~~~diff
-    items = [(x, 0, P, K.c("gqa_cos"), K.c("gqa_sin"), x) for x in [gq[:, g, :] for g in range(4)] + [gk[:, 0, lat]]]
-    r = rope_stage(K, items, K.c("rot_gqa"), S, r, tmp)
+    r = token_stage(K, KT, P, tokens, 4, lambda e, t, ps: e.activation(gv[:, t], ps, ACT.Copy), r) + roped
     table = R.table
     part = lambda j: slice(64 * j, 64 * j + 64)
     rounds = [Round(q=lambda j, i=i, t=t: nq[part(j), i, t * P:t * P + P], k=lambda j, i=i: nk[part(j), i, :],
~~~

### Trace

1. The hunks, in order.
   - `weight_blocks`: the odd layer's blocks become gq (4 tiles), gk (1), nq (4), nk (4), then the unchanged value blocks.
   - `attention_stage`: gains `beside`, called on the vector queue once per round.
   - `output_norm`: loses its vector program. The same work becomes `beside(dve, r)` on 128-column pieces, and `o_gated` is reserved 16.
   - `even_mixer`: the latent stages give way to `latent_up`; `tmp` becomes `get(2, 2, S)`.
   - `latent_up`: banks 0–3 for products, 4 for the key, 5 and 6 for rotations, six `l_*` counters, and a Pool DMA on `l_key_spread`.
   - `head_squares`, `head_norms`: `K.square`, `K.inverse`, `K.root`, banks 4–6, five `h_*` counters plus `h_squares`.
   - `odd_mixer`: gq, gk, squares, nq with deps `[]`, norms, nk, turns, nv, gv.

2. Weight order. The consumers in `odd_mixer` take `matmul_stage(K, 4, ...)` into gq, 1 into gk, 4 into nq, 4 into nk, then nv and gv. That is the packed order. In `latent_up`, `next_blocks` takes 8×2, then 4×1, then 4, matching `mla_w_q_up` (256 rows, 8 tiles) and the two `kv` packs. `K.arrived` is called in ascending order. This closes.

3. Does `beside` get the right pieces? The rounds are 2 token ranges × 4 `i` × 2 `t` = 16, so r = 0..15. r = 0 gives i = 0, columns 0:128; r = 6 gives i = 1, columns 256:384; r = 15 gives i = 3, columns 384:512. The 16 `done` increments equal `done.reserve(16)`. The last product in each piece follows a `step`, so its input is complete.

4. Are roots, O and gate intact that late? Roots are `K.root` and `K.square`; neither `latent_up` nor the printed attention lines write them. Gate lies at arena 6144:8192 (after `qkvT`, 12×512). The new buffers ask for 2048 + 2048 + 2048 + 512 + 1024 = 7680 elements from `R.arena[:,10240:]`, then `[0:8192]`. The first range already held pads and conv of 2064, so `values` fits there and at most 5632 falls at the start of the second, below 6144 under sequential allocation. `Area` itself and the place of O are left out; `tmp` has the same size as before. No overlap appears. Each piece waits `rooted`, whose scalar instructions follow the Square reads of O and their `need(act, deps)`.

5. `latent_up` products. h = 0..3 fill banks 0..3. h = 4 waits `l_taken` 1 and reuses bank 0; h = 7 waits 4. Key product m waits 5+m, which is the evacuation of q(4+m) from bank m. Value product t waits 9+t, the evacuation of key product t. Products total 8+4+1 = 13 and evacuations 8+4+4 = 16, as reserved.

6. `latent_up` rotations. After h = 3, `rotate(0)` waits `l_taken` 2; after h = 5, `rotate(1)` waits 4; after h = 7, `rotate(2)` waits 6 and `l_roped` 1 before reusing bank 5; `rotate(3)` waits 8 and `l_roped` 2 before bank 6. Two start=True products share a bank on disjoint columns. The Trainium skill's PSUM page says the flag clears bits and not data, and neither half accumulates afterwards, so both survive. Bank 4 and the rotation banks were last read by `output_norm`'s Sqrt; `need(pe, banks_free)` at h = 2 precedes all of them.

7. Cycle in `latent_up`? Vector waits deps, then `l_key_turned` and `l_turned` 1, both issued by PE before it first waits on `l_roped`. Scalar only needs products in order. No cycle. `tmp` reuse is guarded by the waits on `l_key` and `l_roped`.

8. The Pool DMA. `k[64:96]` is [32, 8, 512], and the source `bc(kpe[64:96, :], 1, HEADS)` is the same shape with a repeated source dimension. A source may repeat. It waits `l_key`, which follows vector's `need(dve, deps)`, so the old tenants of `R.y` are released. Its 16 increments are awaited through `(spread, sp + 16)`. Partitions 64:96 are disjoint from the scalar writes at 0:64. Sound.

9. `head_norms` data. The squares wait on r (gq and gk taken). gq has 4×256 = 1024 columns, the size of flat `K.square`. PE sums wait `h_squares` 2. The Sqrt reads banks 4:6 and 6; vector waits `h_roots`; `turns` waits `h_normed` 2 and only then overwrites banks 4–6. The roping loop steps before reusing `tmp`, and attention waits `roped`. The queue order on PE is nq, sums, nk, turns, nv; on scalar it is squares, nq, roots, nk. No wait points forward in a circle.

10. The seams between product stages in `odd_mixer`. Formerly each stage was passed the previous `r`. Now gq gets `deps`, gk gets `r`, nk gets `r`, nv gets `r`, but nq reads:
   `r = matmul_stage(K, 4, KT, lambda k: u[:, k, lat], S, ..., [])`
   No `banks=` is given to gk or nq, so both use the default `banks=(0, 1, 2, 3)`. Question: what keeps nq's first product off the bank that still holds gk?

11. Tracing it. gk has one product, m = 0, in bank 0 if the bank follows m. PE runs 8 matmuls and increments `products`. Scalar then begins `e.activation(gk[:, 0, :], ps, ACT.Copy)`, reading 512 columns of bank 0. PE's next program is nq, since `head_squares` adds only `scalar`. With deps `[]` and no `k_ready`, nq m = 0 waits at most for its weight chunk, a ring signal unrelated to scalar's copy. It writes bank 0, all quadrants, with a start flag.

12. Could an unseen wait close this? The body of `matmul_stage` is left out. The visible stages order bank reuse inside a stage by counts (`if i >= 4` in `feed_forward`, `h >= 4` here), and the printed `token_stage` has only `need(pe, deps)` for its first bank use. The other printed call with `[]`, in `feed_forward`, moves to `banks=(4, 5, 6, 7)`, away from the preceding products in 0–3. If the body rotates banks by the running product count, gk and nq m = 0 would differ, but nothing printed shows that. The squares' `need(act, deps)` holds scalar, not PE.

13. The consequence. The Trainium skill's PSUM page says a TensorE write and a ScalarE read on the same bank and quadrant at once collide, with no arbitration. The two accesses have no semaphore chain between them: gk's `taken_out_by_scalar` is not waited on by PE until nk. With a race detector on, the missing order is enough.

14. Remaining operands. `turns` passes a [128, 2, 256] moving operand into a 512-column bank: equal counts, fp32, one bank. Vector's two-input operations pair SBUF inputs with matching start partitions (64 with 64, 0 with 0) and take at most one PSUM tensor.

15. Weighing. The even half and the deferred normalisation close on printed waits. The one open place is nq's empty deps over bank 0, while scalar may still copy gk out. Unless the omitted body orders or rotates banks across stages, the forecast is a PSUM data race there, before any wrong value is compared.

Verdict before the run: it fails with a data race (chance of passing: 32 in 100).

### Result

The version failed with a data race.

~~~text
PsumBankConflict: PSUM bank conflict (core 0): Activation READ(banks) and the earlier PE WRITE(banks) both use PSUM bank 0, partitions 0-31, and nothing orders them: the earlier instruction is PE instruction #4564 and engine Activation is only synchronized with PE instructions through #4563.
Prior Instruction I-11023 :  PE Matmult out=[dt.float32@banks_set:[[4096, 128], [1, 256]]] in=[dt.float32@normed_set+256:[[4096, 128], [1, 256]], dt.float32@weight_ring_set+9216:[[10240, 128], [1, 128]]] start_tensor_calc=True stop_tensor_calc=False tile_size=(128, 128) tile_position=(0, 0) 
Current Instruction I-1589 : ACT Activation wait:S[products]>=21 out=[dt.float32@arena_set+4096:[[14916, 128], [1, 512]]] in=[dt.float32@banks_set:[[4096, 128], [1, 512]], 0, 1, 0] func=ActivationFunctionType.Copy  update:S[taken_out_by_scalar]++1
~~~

**Exercise**. Filter the entries down to the lines with the word "counters" in them.

**Task solution**.
   - `latent_up`: banks 0–3 for products, 4 for the key, 5 and 6 for rotations, six `l_*` counters, and a Pool DMA on `l_key_spread`.
   - `head_squares`, `head_norms`: `K.square`, `K.inverse`, `K.root`, banks 4–6, five `h_*` counters plus `h_squares`.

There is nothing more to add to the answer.